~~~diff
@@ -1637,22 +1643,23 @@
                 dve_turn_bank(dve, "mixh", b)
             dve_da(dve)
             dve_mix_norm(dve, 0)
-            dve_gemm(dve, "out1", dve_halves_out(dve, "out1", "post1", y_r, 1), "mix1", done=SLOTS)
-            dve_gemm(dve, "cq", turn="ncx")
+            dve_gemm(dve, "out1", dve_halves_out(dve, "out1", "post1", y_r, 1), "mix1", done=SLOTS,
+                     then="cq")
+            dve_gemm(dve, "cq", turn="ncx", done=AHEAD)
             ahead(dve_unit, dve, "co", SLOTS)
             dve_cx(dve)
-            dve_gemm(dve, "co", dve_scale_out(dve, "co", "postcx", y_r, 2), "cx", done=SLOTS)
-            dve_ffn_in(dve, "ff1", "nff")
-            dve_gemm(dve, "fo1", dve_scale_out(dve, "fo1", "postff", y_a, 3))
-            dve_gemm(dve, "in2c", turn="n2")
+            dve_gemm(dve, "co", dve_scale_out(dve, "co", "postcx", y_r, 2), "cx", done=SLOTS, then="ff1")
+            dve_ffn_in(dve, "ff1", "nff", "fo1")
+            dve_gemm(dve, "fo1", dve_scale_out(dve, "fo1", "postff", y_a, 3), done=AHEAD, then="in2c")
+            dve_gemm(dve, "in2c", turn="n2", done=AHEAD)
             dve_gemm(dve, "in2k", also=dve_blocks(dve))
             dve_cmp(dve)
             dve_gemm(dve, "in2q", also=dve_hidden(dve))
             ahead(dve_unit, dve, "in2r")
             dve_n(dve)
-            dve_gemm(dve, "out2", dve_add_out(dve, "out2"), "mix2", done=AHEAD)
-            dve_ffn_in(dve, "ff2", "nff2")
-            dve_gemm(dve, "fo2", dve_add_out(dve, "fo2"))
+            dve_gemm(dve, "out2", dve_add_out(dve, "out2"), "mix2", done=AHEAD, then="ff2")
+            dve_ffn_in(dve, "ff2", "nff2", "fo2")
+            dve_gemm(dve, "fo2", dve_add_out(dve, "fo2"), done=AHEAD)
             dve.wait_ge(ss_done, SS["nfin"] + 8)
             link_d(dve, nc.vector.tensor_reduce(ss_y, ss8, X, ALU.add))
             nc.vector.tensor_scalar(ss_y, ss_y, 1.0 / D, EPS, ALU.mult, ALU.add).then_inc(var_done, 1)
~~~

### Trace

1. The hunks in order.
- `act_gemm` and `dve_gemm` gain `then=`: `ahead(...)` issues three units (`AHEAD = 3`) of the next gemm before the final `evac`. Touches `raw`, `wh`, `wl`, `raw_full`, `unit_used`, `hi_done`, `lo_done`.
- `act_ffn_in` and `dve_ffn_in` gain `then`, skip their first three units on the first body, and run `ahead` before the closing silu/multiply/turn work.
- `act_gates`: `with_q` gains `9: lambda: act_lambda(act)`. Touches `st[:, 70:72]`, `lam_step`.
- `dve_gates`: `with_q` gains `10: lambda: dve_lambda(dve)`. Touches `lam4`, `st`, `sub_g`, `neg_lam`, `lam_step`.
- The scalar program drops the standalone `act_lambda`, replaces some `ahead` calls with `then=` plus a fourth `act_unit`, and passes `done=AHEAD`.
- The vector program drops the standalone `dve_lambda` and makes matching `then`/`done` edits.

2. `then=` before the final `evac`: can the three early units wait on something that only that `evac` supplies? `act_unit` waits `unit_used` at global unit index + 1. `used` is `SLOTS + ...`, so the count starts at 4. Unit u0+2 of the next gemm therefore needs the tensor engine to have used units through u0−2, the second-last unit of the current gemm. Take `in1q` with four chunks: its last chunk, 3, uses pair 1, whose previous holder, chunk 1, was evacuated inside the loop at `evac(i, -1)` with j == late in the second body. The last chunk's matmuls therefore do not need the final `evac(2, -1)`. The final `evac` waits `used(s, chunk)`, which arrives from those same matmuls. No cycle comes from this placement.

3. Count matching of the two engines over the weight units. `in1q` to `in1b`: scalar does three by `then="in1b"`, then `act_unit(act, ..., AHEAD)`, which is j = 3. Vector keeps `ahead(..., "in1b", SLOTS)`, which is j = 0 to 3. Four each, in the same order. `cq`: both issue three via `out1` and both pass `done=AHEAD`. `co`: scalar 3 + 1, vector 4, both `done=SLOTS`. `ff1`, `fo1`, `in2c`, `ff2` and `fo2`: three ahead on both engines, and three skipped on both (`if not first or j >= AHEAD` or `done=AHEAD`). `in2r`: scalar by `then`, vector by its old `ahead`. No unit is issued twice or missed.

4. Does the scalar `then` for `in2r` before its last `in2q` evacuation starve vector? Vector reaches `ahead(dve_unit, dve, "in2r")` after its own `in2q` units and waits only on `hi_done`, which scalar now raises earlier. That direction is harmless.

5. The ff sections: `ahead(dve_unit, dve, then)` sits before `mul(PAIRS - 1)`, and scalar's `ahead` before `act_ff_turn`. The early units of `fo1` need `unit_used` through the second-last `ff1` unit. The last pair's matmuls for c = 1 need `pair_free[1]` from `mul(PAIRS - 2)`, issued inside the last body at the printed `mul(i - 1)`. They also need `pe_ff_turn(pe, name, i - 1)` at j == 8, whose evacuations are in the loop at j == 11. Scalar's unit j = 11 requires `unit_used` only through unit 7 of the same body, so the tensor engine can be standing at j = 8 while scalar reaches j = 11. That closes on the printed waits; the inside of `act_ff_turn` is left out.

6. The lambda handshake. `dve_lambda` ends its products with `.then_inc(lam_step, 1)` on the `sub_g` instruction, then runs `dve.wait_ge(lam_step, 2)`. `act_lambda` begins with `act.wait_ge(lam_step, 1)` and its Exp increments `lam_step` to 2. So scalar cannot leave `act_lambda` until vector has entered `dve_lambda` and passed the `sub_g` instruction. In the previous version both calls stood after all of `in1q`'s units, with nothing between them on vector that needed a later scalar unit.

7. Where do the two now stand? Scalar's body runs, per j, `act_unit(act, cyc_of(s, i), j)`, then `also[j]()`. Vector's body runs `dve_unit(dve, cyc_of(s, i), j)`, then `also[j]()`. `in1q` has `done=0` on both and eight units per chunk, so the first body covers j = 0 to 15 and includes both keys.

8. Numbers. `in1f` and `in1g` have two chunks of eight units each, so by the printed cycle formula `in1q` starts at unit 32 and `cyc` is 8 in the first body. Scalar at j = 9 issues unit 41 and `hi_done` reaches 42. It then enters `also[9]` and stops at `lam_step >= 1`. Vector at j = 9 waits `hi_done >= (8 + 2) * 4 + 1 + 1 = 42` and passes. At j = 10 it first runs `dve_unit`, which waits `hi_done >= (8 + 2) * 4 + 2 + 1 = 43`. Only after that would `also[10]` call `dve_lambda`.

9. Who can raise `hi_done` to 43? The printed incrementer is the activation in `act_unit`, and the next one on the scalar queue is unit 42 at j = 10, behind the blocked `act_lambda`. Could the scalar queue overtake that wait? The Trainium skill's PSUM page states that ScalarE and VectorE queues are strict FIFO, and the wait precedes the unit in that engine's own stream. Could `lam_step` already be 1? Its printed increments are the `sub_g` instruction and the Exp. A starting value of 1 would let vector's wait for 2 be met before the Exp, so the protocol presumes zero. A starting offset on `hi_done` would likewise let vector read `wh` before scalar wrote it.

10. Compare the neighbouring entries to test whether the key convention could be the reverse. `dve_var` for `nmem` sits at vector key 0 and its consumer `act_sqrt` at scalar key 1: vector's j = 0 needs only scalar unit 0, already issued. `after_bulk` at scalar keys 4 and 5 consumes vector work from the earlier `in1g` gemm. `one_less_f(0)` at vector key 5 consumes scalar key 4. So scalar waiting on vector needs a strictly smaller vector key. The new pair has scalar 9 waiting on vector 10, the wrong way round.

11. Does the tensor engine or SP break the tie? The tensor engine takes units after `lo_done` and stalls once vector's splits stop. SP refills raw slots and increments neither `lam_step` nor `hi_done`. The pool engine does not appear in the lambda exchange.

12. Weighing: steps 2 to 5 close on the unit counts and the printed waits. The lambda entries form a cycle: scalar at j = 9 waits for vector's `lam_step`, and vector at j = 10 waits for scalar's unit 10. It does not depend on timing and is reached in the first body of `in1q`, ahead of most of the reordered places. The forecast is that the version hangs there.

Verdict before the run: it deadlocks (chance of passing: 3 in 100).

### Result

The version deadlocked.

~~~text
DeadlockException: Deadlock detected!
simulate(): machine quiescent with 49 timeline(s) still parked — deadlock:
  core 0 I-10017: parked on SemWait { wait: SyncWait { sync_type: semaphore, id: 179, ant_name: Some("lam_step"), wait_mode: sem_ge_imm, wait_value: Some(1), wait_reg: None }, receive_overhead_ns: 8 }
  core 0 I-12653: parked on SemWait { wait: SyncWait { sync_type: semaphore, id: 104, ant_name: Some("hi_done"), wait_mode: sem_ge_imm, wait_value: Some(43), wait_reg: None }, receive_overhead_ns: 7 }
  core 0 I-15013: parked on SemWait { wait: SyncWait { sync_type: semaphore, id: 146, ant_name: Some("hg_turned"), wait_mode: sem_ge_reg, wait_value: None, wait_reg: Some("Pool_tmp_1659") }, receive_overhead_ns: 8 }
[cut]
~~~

→ PROBLEM
All that is wanted is the stretch of lines above from the one containing "have two chunks" through the one containing "9. Who can raise", duplicated exactly.

→ COMPLETED TASK
8. Numbers. `in1f` and `in1g` have two chunks of eight units each, so by the printed cycle formula `in1q` starts at unit 32 and `cyc` is 8 in the first body. Scalar at j = 9 issues unit 41 and `hi_done` reaches 42. It then enters `also[9]` and stops at `lam_step >= 1`. Vector at j = 9 waits `hi_done >= (8 + 2) * 4 + 1 + 1 = 42` and passes. At j = 10 it first runs `dve_unit`, which waits `hi_done >= (8 + 2) * 4 + 2 + 1 = 43`. Only after that would `also[10]` call `dve_lambda`.

9. Who can raise `hi_done` to 43? The printed incrementer is the activation in `act_unit`, and the next one on the scalar queue is unit 42 at j = 10, behind the blocked `act_lambda`. Could the scalar queue overtake that wait? The Trainium skill's PSUM page states that ScalarE and VectorE queues are strict FIFO, and the wait precedes the unit in that engine's own stream. Could `lam_step` already be 1? Its printed increments are the `sub_g` instruction and the Exp. A starting value of 1 would let vector's wait for 2 be met before the Exp, so the protocol presumes zero. A starting offset on `hi_done` would likewise let vector read `wh` before scalar wrote it.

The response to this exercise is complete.